Segment Start: Stored data

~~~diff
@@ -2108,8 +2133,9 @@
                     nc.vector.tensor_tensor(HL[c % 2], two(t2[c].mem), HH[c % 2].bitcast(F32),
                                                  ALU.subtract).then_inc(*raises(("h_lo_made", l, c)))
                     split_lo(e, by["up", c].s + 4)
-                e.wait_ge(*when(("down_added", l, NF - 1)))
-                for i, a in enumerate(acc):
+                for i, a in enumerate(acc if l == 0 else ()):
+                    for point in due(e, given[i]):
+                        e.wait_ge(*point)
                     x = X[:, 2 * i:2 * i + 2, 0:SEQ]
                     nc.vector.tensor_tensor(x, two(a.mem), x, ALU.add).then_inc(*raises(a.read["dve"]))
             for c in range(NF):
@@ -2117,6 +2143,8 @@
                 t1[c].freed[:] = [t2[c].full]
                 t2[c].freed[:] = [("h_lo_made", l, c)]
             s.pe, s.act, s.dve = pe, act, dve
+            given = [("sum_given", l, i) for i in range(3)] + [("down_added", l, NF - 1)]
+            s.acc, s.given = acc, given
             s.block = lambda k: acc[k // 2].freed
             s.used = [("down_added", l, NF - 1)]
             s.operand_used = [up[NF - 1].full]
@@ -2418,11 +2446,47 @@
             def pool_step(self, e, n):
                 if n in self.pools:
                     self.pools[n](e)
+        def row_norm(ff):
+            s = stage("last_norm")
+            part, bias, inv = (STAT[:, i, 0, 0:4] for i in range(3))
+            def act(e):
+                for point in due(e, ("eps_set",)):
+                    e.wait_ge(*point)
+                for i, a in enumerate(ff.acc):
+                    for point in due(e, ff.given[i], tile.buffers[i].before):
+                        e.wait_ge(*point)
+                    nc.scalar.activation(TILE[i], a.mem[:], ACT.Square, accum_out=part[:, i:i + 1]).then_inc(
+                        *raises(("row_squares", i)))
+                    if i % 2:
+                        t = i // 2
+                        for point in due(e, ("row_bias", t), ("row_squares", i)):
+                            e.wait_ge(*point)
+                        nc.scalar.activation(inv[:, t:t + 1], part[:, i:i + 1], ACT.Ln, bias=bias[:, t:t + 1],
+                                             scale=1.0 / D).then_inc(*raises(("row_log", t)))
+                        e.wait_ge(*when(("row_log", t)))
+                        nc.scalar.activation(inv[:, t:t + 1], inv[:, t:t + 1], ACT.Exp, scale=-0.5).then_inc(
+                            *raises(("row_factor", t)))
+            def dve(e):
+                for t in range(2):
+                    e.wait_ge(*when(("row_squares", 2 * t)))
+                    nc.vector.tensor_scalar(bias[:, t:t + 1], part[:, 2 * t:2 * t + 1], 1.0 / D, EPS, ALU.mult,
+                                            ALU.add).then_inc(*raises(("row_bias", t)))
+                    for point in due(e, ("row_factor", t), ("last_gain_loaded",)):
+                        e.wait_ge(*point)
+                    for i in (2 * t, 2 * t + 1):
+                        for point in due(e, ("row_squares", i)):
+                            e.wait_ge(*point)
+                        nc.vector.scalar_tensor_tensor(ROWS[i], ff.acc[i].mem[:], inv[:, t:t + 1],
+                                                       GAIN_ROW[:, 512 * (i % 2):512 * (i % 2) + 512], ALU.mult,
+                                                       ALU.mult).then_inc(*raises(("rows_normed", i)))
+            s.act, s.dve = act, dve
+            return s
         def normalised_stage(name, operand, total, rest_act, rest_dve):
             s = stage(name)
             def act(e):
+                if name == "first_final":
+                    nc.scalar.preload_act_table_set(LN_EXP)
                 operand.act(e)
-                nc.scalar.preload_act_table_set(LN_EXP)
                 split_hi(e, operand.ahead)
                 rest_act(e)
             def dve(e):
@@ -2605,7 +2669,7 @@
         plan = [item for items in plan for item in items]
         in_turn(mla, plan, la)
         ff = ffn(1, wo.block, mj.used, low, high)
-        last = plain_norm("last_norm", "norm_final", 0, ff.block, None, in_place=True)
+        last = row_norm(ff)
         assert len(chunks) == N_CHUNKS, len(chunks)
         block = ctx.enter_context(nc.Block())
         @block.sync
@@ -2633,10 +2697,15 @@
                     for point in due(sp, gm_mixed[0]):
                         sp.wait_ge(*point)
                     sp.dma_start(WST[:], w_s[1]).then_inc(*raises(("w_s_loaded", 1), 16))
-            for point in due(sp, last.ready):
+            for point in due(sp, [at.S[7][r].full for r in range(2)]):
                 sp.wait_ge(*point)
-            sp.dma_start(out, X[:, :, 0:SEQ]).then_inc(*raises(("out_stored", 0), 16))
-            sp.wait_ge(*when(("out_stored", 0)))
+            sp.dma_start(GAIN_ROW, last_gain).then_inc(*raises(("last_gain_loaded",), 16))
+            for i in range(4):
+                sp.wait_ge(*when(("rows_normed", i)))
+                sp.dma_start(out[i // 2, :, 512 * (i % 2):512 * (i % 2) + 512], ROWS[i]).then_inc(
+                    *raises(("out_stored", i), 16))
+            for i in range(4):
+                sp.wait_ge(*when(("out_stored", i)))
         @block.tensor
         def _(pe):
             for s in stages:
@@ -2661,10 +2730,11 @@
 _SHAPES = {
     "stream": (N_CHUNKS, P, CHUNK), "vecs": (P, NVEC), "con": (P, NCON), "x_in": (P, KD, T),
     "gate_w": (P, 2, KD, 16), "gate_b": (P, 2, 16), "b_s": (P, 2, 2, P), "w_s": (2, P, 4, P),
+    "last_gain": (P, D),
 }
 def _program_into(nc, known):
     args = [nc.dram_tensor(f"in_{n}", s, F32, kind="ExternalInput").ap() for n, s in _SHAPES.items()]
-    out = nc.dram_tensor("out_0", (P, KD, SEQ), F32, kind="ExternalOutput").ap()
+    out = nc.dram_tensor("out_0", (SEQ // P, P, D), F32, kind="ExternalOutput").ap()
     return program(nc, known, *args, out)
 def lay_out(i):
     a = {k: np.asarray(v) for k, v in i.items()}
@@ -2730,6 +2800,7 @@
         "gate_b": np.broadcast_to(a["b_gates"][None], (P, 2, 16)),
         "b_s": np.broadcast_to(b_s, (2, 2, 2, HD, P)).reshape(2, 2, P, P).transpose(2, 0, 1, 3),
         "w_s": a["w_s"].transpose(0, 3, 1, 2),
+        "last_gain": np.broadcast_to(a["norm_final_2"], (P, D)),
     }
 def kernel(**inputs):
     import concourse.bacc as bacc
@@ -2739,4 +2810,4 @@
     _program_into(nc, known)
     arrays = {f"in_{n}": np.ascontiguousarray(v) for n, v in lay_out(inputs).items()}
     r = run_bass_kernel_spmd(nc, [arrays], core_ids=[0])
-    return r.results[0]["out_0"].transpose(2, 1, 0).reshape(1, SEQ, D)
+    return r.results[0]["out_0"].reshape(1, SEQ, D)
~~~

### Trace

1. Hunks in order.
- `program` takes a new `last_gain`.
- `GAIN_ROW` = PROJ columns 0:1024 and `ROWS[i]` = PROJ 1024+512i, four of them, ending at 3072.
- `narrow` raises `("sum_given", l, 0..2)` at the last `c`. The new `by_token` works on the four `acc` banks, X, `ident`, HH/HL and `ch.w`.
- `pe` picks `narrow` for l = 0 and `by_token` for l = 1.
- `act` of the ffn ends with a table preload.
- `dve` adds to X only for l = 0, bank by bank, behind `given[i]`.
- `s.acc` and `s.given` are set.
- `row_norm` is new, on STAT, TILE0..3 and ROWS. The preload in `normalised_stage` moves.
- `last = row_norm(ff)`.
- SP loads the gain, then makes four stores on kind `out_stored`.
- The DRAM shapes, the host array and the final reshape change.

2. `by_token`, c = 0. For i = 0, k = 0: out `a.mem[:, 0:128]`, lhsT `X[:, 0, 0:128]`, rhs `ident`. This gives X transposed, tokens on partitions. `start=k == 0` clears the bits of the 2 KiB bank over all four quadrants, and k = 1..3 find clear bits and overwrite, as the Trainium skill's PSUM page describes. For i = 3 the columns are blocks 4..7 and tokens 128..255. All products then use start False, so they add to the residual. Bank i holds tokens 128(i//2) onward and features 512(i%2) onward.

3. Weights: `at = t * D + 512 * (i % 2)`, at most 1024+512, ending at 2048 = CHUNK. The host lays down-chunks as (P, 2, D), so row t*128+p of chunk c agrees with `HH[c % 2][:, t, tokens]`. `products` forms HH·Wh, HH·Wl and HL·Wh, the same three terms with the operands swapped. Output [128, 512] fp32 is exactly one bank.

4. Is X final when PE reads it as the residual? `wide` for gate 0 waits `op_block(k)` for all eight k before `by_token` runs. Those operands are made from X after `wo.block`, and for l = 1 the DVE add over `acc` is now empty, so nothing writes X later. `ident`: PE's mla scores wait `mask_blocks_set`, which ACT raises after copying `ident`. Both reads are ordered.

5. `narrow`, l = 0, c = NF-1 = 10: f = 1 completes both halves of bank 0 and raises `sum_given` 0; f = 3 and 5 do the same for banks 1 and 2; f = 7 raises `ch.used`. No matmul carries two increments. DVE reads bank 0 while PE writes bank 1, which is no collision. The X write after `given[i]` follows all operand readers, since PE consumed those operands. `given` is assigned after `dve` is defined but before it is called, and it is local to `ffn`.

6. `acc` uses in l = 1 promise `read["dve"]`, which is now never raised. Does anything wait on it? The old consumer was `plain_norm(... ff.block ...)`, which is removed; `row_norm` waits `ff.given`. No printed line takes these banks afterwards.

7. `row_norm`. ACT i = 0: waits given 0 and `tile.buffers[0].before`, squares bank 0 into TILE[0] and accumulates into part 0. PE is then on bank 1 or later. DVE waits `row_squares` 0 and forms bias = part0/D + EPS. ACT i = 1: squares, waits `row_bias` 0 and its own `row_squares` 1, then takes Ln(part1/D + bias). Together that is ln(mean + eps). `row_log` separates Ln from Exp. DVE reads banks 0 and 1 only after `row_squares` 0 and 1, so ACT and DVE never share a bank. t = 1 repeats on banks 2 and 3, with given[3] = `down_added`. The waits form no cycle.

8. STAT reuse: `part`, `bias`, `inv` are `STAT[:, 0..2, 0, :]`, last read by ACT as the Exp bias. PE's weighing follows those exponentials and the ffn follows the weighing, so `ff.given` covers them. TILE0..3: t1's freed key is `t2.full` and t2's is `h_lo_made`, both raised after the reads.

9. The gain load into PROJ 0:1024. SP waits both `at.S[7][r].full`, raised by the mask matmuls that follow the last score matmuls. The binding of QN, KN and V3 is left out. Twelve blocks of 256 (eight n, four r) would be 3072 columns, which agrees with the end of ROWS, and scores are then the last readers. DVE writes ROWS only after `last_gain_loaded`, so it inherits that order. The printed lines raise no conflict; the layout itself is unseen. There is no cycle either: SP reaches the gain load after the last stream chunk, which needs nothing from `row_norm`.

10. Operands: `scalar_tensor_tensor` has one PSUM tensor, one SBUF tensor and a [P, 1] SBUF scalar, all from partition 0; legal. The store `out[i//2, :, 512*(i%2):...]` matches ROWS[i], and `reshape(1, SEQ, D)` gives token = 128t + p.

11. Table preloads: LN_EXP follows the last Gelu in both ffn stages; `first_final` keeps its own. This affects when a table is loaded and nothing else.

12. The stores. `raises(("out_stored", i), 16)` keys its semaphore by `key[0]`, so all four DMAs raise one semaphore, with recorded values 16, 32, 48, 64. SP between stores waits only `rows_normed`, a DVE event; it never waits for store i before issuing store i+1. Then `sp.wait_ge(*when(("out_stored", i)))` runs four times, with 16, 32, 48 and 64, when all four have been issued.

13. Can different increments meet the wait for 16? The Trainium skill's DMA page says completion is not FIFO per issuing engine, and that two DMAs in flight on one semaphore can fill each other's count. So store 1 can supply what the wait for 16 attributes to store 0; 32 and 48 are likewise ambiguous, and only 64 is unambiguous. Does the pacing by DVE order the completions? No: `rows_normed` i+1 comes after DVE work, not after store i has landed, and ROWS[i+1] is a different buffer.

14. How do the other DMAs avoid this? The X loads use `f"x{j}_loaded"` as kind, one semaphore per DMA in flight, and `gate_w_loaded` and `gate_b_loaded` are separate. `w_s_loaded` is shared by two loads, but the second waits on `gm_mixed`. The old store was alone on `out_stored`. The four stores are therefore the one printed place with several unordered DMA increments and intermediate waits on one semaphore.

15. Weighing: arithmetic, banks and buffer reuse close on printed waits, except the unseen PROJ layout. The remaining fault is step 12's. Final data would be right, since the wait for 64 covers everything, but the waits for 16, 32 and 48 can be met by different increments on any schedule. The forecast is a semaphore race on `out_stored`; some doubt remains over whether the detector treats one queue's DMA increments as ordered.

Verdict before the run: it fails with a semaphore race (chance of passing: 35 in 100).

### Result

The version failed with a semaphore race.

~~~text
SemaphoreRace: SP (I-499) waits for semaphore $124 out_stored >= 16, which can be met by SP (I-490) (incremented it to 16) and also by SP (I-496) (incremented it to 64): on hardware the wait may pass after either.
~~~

Segment End: Stored data

## Instructions to follow
Work out how many lines in the records above hold the string "same", then give only that count.

## Result for this task
2